ASSIGNMENT
Copy the data exactly.

(Items from a dataset)
==============================
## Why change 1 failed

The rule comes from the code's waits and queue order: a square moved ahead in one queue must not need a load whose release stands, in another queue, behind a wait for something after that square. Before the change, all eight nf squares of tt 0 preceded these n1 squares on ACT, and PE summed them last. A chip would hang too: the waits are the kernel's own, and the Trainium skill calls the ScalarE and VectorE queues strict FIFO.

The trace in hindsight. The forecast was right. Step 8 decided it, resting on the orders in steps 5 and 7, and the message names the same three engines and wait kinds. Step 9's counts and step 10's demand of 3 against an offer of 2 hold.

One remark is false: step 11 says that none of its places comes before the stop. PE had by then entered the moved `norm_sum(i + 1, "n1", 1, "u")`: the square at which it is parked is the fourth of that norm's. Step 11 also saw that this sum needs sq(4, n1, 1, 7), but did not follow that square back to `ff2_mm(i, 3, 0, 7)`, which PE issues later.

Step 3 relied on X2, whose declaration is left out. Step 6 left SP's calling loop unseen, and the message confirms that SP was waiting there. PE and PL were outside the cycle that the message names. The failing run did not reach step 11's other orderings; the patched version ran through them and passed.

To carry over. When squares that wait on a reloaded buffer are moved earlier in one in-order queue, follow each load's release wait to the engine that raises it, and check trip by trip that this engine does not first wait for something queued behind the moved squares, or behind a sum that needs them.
==============================
SOLUTION
## Why change 1 failed

The rule comes from the code's waits and queue order: a square moved ahead in one queue must not need a load whose release stands, in another queue, behind a wait for something after that square. Before the change, all eight nf squares of tt 0 preceded these n1 squares on ACT, and PE summed them last. A chip would hang too: the waits are the kernel's own, and the Trainium skill calls the ScalarE and VectorE queues strict FIFO.

The trace in hindsight. The forecast was right. Step 8 decided it, resting on the orders in steps 5 and 7, and the message names the same three engines and wait kinds. Step 9's counts and step 10's demand of 3 against an offer of 2 hold.

One remark is false: step 11 says that none of its places comes before the stop. PE had by then entered the moved `norm_sum(i + 1, "n1", 1, "u")`: the square at which it is parked is the fourth of that norm's. Step 11 also saw that this sum needs sq(4, n1, 1, 7), but did not follow that square back to `ff2_mm(i, 3, 0, 7)`, which PE issues later.

Step 3 relied on X2, whose declaration is left out. Step 6 left SP's calling loop unseen, and the message confirms that SP was waiting there. PE and PL were outside the cycle that the message names. The failing run did not reach step 11's other orderings; the patched version ran through them and passed.

To carry over. When squares that wait on a reloaded buffer are moved earlier in one in-order queue, follow each load's release wait to the engine that raises it, and check trip by trip that this engine does not first wait for something queued behind the moved squares, or behind a sum that needs them.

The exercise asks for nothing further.